What you need to do: Word for word, transcribe the data below from the line with "sp.dma_start(v_ring[:, b, :, :], v_rows[:, bass.ds(n" to the line with "sp.wait_ge(picked, 2 *", keeping both of those lines.

■ ■ ■ ■ ■ ■ ■

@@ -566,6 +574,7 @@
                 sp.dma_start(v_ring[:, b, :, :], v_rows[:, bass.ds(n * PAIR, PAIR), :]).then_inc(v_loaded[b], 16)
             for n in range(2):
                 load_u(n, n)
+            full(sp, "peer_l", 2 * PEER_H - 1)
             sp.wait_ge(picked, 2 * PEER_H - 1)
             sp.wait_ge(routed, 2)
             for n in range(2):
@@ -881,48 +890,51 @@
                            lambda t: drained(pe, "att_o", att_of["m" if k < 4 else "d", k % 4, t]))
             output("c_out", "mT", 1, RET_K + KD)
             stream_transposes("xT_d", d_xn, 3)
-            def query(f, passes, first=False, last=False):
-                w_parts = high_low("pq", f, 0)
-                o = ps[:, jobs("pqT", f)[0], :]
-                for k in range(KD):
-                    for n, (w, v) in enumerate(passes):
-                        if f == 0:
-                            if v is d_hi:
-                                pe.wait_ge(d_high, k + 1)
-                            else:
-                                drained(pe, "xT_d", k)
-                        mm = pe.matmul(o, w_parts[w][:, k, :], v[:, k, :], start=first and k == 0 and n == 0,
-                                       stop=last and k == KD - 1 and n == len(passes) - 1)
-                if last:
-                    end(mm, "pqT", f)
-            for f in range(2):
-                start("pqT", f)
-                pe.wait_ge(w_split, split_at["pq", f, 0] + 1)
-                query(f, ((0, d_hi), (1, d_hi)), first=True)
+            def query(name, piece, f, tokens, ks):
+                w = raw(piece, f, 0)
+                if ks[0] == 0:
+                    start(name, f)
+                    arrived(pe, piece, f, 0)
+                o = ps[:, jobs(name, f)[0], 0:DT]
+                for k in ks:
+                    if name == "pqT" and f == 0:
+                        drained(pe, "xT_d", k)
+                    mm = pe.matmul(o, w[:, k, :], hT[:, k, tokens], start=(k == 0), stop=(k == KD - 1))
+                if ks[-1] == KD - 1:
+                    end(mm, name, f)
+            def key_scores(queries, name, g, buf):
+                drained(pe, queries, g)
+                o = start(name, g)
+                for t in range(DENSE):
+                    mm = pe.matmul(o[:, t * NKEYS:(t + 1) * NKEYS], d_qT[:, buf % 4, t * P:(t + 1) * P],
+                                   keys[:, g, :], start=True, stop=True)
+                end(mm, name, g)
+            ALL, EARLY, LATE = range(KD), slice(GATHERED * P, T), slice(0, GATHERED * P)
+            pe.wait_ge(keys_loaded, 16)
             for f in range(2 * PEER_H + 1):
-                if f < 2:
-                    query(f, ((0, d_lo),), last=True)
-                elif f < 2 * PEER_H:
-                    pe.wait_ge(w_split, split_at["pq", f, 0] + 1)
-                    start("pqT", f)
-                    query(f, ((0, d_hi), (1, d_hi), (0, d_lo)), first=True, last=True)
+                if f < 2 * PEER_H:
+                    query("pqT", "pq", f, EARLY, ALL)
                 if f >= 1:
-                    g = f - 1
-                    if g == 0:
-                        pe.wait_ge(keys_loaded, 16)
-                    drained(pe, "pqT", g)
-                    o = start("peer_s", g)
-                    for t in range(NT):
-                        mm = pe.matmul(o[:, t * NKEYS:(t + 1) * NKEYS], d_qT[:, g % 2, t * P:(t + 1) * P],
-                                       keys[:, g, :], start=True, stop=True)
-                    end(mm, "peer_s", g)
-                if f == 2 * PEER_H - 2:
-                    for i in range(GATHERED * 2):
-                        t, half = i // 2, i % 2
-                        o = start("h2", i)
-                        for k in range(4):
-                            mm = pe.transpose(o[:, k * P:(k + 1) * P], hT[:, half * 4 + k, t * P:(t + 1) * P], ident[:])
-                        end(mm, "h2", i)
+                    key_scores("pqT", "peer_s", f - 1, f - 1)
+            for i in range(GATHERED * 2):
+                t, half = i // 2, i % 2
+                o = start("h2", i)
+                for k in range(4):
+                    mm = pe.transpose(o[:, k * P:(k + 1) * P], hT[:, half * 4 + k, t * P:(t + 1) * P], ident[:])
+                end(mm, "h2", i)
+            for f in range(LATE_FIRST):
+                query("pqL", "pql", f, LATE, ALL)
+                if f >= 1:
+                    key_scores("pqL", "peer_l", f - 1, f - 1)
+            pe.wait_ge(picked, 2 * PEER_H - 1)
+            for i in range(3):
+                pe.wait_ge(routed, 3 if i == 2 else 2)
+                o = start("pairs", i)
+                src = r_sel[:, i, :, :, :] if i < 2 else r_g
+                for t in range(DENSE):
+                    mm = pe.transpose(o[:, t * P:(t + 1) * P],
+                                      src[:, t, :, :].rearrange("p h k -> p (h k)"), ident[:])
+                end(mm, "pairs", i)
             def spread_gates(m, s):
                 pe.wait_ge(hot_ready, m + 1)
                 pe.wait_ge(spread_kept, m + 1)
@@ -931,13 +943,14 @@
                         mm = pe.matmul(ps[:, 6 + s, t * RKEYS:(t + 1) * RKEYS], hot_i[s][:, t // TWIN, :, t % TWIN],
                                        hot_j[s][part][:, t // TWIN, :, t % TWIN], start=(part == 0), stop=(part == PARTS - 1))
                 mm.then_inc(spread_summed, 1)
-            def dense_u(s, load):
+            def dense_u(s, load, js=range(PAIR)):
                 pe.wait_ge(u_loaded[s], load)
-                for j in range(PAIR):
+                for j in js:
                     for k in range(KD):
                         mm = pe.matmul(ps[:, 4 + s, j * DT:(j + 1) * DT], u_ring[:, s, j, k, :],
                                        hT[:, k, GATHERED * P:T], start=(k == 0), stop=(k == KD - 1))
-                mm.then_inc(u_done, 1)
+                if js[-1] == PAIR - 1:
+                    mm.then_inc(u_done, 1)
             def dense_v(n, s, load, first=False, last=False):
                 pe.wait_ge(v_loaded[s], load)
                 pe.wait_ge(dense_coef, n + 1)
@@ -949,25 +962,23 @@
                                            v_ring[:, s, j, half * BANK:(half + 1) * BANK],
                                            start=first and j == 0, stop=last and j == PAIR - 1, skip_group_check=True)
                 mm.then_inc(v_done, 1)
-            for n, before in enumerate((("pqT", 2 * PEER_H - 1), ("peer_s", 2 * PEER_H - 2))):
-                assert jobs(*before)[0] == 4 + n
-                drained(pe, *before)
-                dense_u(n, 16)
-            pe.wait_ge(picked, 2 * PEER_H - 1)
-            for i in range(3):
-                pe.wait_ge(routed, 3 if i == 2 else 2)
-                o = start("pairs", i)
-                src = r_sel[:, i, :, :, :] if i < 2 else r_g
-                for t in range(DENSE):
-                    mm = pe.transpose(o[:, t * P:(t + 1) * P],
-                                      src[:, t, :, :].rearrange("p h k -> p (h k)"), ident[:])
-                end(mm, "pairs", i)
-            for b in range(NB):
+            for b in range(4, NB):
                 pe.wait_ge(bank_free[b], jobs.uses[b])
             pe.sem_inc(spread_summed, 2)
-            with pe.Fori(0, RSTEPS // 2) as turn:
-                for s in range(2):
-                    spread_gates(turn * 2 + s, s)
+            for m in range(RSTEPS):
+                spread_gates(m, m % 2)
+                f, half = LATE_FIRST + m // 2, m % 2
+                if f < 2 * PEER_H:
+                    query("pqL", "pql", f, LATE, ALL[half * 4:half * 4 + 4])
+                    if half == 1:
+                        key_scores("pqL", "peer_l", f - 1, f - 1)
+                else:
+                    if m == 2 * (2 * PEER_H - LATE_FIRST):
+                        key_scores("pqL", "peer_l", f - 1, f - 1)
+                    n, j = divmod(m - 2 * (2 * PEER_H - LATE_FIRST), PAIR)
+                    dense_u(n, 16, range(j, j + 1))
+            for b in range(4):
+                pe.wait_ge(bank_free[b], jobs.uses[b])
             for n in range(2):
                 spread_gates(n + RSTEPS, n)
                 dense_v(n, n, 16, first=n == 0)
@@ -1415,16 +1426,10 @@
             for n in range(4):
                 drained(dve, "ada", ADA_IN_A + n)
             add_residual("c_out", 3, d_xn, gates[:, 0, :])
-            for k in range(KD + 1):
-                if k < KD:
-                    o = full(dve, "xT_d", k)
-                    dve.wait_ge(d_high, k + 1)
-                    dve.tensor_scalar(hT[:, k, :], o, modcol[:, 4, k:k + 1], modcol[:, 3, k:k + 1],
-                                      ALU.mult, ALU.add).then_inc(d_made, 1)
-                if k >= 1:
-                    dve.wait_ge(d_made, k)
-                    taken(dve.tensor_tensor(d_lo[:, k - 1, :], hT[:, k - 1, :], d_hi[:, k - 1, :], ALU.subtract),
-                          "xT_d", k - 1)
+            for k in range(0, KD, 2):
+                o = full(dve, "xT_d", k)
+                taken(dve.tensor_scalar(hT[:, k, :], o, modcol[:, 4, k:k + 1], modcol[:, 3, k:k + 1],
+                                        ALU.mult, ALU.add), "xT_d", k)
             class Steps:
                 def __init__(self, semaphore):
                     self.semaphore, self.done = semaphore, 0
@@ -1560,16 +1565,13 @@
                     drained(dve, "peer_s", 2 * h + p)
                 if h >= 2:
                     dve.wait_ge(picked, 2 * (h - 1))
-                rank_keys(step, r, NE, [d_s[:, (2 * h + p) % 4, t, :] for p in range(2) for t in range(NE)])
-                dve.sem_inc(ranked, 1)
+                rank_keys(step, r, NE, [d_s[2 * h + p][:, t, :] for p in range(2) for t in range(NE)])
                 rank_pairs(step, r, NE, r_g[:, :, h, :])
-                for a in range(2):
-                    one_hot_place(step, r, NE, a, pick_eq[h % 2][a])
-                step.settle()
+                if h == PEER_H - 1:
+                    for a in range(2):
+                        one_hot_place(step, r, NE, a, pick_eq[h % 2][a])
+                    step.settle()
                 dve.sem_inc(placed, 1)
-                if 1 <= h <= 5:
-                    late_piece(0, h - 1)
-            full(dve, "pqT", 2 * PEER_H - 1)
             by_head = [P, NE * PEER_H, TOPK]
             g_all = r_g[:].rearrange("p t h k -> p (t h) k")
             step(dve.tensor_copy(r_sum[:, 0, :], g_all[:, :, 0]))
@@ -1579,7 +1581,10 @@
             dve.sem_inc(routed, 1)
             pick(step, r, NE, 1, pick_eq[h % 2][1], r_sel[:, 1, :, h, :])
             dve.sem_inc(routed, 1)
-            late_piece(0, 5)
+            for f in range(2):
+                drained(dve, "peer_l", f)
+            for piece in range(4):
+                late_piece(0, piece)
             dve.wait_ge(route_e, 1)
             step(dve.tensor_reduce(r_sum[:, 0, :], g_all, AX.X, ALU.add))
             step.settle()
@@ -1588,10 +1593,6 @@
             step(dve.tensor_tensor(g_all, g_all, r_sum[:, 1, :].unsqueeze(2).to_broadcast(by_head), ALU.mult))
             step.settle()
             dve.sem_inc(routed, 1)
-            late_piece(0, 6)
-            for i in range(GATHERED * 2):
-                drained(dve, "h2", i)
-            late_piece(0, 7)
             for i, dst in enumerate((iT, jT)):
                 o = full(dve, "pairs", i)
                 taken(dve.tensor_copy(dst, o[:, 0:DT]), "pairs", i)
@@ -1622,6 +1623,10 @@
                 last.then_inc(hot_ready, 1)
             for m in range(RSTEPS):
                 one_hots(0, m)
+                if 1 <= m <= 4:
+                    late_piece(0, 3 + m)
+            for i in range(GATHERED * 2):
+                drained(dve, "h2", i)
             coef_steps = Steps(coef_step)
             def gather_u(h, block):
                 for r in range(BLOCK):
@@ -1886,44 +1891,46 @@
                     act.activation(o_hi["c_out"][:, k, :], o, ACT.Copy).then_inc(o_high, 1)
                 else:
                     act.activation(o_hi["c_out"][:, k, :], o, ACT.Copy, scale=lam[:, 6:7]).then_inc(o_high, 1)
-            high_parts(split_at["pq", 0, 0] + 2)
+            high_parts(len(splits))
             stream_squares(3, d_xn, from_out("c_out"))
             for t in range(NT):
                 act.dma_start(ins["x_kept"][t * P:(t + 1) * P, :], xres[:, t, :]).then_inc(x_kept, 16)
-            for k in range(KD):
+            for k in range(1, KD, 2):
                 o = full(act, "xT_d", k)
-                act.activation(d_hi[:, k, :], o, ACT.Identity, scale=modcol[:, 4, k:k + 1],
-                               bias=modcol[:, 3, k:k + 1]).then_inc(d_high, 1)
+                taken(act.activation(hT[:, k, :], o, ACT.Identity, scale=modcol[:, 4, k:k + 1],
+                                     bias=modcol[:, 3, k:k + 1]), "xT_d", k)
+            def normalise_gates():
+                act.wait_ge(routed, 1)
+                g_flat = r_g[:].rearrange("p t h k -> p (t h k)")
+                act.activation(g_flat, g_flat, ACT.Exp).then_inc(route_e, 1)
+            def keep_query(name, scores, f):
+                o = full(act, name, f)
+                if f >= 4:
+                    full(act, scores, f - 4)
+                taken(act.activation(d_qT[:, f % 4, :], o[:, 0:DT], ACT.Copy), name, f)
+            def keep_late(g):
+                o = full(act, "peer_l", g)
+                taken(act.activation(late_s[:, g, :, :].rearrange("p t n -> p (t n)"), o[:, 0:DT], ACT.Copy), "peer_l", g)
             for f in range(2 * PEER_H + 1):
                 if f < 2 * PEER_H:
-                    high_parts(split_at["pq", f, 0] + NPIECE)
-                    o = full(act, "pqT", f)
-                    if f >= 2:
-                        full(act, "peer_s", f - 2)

■ ■ ■ ■ ■ ■ ■

Answer to the exercise:
                 sp.dma_start(v_ring[:, b, :, :], v_rows[:, bass.ds(n * PAIR, PAIR), :]).then_inc(v_loaded[b], 16)
             for n in range(2):
                 load_u(n, n)
+            full(sp, "peer_l", 2 * PEER_H - 1)
             sp.wait_ge(picked, 2 * PEER_H - 1)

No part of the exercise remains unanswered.